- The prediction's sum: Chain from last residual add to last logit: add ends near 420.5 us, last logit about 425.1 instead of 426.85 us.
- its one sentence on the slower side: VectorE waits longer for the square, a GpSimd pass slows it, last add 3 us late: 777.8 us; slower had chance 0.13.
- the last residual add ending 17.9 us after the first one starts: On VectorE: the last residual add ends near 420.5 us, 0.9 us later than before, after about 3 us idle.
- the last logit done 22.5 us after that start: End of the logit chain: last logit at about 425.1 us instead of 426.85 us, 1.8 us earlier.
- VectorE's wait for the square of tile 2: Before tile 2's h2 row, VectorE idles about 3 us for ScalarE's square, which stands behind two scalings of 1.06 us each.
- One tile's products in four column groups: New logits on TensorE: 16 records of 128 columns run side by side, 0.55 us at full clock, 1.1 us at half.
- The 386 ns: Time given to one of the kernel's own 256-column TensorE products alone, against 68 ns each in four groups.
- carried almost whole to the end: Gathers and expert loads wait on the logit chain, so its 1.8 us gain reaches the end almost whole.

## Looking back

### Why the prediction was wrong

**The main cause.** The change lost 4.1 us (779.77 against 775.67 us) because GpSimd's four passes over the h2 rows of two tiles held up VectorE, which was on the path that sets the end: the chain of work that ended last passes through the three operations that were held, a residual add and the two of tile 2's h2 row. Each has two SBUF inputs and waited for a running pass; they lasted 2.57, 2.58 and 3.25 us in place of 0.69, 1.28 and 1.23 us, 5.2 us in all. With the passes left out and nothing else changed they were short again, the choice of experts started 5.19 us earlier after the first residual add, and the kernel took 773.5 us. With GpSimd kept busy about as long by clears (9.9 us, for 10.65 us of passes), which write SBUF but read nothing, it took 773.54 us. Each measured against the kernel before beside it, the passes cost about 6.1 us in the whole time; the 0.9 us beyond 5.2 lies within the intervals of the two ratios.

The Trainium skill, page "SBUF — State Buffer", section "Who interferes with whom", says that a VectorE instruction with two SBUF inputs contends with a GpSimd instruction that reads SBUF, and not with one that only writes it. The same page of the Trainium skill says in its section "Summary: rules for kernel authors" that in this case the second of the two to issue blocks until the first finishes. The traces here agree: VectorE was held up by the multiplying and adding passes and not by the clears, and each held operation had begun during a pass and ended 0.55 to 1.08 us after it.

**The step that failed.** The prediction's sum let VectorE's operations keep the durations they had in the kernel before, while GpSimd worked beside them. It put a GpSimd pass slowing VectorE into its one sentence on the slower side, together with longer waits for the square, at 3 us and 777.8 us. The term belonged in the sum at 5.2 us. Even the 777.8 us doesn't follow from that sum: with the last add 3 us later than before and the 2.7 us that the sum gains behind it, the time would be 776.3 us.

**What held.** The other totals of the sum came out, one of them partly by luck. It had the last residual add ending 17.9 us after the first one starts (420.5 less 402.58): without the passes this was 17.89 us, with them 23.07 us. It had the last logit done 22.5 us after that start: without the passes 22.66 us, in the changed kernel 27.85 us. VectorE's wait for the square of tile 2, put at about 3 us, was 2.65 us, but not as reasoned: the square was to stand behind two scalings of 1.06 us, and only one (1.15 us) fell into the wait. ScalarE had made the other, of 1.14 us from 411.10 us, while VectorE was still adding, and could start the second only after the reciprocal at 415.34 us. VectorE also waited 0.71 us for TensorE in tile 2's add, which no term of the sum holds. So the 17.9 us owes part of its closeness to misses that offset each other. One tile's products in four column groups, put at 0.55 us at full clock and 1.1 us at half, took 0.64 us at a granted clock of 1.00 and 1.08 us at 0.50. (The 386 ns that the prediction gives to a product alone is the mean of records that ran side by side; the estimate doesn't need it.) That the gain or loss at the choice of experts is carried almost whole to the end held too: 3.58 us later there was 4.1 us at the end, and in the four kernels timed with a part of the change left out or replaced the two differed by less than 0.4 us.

* * * * * * * * *

Throughout the material above, find every line holding "sentence" and copy it.

Output below:
- its one sentence on the slower side: VectorE waits longer for the square, a GpSimd pass slows it, last add 3 us late: 777.8 us; slower had chance 0.13.
**The step that failed.** The prediction's sum let VectorE's operations keep the durations they had in the kernel before, while GpSimd worked beside them. It put a GpSimd pass slowing VectorE into its one sentence on the slower side, together with longer waits for the square, at 3 us and 777.8 us. The term belonged in the sum at 5.2 us. Even the 777.8 us doesn't follow from that sum: with the last add 3 us later than before and the 2.7 us that the sum gains behind it, the time would be 776.3 us.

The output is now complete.